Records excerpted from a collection

----------------

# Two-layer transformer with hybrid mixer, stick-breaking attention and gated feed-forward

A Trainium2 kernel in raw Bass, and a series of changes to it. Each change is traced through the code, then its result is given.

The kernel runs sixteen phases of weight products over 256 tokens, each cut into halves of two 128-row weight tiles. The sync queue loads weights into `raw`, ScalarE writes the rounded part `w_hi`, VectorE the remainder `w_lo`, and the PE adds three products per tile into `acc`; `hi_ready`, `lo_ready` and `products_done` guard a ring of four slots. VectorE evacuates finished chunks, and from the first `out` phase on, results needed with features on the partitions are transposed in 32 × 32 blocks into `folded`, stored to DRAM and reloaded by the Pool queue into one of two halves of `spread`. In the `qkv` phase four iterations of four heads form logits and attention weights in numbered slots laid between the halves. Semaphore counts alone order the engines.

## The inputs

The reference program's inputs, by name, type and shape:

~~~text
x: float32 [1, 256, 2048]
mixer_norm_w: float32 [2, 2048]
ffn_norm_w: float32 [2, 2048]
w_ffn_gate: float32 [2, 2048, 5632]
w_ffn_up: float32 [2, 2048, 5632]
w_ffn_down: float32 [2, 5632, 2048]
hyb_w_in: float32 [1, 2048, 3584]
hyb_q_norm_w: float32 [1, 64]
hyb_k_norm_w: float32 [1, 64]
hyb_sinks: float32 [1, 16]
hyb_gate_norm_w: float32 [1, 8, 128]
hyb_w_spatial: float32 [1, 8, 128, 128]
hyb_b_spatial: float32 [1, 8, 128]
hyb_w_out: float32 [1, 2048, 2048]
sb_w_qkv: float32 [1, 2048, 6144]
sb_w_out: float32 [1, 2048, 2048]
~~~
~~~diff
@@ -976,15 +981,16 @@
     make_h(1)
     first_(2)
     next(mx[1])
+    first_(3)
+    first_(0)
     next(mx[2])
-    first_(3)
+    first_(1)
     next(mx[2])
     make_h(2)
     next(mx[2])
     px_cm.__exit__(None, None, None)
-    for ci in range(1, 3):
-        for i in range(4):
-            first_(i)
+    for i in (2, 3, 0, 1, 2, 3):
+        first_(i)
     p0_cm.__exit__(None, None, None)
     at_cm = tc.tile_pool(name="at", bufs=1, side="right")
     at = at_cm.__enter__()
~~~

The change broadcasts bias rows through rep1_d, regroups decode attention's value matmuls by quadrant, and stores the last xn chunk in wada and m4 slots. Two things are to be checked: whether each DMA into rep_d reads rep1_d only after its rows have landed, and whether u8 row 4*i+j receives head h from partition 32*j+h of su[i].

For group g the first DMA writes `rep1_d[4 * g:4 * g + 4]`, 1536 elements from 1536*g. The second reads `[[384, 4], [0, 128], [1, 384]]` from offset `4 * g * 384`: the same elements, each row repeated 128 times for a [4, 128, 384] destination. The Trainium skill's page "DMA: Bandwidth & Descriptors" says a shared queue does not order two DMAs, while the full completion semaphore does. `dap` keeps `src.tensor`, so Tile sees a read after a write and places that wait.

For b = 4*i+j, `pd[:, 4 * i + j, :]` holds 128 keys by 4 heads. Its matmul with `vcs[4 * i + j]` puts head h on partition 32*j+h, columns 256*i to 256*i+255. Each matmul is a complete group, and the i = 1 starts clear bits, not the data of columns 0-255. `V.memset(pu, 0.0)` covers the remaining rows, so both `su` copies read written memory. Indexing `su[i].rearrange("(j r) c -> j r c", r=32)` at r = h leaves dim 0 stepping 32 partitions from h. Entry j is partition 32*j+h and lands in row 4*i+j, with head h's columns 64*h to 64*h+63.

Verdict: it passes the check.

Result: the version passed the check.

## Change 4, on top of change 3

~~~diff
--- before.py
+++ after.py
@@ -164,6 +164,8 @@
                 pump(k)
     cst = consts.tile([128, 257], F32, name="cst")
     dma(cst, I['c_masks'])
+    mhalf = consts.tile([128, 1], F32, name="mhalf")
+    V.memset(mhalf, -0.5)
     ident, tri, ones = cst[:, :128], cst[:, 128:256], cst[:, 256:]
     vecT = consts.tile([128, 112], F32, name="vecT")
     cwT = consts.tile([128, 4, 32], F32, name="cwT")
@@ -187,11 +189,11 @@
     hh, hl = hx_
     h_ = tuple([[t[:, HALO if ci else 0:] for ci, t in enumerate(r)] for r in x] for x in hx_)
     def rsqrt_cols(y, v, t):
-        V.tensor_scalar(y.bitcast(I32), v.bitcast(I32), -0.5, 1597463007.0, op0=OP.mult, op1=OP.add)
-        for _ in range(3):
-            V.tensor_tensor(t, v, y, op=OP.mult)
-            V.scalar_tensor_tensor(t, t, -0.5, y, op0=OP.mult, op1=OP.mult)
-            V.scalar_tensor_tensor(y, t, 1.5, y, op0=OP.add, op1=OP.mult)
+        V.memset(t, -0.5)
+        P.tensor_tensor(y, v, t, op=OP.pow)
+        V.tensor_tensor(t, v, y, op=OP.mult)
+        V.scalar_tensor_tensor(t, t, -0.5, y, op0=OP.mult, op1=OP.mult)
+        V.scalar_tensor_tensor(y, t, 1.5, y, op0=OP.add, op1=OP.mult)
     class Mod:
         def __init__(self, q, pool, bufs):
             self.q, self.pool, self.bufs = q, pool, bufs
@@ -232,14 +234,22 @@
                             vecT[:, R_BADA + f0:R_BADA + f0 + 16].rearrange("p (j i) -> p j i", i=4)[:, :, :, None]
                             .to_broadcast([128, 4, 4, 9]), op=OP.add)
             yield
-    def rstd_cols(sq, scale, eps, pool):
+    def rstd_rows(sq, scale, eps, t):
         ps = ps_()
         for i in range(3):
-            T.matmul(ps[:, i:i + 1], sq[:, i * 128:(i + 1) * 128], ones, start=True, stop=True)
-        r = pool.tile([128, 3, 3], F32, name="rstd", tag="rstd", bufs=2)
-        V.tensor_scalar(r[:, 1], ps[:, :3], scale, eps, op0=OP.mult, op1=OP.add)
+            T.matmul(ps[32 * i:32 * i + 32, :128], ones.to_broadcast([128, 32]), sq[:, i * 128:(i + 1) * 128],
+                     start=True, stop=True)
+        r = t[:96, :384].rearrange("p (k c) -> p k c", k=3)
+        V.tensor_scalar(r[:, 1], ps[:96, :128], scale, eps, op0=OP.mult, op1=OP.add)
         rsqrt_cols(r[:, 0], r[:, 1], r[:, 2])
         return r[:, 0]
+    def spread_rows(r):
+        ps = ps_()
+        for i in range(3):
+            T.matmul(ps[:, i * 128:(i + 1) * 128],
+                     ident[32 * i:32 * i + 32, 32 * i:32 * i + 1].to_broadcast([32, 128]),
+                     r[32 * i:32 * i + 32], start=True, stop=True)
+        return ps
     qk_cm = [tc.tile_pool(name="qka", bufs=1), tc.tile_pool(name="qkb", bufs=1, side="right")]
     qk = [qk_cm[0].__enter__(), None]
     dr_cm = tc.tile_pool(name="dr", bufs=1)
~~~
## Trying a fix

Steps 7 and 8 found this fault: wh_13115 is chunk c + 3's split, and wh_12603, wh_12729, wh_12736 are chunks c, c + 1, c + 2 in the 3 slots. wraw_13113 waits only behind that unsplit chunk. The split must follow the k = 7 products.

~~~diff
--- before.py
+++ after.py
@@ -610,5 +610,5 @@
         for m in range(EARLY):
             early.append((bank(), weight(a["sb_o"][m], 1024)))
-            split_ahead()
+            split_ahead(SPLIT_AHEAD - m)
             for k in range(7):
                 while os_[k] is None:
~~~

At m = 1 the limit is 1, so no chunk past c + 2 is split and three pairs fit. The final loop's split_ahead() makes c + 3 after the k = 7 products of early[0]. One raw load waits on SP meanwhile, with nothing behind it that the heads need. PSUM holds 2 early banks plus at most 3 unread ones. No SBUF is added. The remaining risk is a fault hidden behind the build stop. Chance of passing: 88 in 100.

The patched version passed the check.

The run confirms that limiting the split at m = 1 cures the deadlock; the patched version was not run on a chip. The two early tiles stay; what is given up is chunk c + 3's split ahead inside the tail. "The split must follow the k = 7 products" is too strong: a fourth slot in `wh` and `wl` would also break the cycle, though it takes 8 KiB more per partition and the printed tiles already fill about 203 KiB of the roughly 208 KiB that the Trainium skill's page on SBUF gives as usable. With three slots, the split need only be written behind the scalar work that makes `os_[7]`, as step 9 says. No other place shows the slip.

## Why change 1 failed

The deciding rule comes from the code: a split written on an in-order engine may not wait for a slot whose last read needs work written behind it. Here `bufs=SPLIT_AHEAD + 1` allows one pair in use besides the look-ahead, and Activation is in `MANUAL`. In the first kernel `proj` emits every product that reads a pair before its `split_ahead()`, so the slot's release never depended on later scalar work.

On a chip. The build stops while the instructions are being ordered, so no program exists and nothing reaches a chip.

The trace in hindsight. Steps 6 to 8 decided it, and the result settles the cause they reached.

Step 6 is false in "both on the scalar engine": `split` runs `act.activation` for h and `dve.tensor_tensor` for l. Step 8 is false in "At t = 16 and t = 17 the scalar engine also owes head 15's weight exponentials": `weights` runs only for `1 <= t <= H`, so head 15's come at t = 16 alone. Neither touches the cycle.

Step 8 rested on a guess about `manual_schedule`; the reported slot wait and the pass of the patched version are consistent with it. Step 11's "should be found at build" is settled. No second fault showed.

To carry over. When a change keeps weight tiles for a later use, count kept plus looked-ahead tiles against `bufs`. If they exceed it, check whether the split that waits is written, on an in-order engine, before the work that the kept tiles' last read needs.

----------------

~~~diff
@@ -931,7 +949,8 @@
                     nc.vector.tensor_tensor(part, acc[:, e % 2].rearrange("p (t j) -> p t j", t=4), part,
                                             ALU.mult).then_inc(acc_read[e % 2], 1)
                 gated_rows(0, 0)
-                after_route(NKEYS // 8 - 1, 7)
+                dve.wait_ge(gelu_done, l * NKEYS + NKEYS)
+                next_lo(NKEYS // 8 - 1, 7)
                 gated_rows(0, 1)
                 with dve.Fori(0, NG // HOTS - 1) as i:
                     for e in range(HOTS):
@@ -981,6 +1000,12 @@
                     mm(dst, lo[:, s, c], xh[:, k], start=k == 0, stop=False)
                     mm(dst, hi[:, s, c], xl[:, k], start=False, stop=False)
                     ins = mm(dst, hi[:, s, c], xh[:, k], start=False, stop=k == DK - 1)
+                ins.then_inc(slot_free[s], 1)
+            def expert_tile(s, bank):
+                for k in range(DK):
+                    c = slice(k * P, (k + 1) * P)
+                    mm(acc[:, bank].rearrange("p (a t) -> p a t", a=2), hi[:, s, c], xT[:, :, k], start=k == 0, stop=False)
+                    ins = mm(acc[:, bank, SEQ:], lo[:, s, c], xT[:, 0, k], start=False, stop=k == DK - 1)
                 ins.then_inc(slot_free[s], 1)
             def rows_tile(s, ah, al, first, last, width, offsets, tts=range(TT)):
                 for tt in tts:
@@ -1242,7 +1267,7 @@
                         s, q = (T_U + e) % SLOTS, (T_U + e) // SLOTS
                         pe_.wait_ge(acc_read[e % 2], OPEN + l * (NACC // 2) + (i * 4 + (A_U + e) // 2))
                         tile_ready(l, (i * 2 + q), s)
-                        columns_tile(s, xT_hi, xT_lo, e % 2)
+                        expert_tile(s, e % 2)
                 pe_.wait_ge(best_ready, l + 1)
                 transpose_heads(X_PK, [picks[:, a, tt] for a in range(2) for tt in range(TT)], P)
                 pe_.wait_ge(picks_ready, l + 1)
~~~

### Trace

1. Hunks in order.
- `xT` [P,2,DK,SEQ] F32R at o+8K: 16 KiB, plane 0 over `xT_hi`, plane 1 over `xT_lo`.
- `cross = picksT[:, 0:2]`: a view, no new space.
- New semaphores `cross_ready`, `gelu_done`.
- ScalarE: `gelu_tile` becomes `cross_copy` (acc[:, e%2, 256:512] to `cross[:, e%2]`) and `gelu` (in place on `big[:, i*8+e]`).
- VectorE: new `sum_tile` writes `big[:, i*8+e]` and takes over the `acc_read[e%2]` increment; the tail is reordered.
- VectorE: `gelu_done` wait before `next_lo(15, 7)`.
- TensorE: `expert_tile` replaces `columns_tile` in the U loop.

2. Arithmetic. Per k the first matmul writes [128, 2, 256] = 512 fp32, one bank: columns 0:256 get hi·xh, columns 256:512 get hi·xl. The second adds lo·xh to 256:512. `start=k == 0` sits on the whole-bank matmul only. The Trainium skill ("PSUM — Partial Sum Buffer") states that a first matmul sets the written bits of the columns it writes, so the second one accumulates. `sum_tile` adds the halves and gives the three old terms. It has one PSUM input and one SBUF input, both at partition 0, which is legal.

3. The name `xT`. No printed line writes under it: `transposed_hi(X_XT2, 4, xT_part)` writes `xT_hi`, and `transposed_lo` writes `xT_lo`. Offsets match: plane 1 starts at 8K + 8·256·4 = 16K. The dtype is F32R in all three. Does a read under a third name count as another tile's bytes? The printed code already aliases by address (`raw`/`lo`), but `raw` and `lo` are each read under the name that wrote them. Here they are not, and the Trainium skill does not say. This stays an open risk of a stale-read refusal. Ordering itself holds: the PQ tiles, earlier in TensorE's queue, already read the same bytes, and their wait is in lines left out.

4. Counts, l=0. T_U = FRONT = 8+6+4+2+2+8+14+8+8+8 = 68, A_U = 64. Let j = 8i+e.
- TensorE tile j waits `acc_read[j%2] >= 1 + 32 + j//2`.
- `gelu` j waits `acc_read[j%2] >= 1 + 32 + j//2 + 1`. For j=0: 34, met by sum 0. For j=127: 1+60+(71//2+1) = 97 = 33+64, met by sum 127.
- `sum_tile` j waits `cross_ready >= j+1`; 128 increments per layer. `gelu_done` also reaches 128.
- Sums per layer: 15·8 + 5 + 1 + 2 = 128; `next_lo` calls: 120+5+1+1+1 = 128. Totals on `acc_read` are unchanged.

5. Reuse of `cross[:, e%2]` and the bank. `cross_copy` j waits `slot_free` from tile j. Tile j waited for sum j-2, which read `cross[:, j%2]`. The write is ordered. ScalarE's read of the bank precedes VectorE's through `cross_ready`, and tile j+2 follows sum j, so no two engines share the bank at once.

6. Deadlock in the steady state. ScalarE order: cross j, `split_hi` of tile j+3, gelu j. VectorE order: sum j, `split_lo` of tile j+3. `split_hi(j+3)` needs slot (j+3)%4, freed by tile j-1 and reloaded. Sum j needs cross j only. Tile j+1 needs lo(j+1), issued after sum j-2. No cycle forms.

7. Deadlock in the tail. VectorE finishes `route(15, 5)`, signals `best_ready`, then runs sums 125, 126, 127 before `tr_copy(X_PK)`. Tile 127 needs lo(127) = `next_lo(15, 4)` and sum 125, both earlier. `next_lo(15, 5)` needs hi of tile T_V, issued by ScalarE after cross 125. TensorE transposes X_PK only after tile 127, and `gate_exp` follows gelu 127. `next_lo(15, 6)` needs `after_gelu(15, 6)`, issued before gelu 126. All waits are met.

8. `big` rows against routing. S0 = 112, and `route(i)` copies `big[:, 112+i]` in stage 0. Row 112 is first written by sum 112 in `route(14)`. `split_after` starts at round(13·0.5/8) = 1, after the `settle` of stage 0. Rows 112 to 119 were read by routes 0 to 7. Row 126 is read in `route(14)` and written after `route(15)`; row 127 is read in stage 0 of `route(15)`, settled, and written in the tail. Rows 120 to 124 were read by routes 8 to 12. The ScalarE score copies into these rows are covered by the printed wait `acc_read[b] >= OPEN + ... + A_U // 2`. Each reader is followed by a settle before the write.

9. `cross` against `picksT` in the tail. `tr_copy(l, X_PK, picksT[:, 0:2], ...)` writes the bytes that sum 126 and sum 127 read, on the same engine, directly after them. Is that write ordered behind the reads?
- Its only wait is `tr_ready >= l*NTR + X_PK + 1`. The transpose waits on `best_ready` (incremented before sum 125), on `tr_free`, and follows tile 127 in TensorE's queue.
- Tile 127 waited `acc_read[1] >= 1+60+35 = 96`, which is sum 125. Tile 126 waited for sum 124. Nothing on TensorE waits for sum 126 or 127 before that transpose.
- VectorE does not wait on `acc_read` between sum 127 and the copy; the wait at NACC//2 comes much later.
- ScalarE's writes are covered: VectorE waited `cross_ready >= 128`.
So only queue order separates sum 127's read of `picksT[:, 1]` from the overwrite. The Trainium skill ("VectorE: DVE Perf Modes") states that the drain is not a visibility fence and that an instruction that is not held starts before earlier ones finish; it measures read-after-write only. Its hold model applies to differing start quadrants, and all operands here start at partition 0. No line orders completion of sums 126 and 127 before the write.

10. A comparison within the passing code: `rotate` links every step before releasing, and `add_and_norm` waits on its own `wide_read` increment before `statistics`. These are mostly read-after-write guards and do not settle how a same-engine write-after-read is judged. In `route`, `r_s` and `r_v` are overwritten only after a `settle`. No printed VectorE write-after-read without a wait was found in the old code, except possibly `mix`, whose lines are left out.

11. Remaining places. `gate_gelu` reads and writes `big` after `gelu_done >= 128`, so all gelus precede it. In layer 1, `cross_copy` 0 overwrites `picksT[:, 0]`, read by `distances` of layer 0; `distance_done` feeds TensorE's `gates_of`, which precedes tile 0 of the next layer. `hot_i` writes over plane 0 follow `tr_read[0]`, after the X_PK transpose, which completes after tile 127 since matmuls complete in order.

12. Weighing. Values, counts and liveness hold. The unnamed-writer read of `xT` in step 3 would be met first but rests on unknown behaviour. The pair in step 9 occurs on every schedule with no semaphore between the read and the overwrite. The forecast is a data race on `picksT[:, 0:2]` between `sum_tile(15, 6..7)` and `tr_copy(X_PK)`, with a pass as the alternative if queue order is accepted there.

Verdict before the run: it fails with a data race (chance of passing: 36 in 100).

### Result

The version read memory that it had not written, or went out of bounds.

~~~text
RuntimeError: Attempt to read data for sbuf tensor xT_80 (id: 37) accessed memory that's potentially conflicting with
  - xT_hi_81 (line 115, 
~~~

----------------

→ EXERCISE OBJECTIVE
Go through the entries above and copy out every line that includes the word "Verdict".

→ SOLUTION
Verdict: it passes the check.
Verdict before the run: it fails with a data race (chance of passing: 36 in 100).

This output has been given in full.